**DATA EXTRACT:**
┄┄┄┄┄┄┄┄┄┄┄┄┄┄┄┄┄┄┄┄
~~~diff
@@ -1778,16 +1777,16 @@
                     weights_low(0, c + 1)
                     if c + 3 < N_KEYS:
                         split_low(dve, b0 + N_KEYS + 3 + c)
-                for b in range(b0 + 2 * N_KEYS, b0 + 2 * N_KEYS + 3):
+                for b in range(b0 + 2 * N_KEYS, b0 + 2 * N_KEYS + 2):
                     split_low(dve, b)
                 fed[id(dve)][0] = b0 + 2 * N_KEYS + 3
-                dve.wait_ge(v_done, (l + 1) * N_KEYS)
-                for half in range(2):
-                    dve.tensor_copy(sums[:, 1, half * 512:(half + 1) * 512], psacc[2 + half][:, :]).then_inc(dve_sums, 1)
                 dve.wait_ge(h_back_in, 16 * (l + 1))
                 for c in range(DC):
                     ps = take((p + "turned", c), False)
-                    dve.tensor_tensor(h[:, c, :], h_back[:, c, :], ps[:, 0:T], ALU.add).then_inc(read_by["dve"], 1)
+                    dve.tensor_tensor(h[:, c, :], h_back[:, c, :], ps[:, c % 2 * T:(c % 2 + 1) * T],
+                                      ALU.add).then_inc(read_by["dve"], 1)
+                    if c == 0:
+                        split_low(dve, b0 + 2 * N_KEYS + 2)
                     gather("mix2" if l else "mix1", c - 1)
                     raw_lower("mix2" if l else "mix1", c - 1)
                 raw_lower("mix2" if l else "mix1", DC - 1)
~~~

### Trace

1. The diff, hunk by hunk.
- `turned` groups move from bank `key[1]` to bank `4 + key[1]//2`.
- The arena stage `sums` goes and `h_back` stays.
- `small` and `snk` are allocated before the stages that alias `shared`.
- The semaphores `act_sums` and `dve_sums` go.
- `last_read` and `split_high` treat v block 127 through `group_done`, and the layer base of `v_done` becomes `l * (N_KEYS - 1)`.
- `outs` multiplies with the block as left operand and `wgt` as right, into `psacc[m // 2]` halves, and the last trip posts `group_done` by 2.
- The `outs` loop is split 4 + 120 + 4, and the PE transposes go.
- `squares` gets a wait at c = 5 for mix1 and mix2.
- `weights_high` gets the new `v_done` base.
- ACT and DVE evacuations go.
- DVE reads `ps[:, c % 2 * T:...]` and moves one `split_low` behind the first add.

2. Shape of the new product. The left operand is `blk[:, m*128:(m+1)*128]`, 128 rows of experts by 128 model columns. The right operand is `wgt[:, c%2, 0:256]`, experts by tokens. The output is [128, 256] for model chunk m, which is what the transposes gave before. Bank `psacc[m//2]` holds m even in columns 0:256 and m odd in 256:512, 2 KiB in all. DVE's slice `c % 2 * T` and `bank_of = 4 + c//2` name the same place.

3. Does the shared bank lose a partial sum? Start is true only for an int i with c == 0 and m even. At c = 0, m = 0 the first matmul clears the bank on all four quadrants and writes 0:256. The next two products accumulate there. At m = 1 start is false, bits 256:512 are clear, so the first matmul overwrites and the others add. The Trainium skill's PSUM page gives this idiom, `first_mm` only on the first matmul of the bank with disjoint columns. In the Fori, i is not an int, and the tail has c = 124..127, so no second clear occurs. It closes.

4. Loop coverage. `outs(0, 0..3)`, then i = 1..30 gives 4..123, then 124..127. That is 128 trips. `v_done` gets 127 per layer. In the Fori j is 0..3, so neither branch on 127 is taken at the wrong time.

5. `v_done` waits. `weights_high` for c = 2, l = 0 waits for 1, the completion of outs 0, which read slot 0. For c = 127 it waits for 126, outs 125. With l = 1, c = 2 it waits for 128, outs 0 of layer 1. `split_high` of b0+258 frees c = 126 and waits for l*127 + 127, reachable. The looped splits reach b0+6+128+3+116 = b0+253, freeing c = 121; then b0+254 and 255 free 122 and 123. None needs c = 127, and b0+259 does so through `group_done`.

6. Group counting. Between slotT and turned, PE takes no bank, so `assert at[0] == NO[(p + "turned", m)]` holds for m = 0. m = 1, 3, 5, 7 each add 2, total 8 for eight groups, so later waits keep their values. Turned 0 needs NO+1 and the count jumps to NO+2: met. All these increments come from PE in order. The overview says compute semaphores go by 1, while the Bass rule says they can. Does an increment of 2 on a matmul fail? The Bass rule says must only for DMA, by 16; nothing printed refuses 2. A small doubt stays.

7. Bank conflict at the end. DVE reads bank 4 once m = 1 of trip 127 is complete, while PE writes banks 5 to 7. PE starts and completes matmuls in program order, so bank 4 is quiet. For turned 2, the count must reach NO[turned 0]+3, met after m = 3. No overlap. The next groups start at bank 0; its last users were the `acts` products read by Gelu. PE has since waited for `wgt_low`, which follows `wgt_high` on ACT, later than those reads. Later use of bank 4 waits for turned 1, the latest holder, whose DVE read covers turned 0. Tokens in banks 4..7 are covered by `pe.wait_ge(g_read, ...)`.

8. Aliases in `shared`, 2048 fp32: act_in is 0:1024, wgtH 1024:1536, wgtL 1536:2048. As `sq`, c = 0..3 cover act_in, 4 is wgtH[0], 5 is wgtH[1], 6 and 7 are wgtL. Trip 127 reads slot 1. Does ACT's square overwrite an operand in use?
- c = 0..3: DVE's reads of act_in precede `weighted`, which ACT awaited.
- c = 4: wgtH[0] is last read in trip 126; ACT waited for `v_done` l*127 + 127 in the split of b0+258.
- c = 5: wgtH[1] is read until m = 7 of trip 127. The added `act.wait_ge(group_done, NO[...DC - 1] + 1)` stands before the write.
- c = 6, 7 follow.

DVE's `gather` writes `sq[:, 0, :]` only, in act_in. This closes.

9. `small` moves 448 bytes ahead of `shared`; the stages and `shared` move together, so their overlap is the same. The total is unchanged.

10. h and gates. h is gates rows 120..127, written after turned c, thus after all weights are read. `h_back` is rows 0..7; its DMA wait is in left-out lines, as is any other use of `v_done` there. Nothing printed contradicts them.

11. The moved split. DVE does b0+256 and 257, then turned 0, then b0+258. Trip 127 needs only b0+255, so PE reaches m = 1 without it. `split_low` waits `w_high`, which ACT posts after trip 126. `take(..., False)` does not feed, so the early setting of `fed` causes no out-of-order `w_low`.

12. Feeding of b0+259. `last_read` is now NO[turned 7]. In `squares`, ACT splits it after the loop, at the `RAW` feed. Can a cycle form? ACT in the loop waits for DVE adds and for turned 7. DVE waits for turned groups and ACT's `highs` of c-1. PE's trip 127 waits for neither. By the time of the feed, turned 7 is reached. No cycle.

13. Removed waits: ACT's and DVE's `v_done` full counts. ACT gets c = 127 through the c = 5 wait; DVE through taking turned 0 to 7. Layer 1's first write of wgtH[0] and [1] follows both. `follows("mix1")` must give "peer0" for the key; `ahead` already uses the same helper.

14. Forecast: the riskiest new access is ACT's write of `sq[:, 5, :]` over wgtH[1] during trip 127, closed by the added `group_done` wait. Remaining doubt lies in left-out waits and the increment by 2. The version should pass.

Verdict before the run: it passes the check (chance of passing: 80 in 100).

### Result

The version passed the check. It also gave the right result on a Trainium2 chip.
┄┄┄┄┄┄┄┄┄┄┄┄┄┄┄┄┄┄┄┄
Return each line from the data where the string "transposes" can be found.

**WRITTEN RESPONSE:**
- The `outs` loop is split 4 + 120 + 4, and the PE transposes go.
2. Shape of the new product. The left operand is `blk[:, m*128:(m+1)*128]`, 128 rows of experts by 128 model columns. The right operand is `wgt[:, c%2, 0:256]`, experts by tokens. The output is [128, 256] for model chunk m, which is what the transposes gave before. Bank `psacc[m//2]` holds m even in columns 0:256 and m odd in 256:512, 2 KiB in all. DVE's slice `c % 2 * T` and `bank_of = 4 + c//2` name the same place.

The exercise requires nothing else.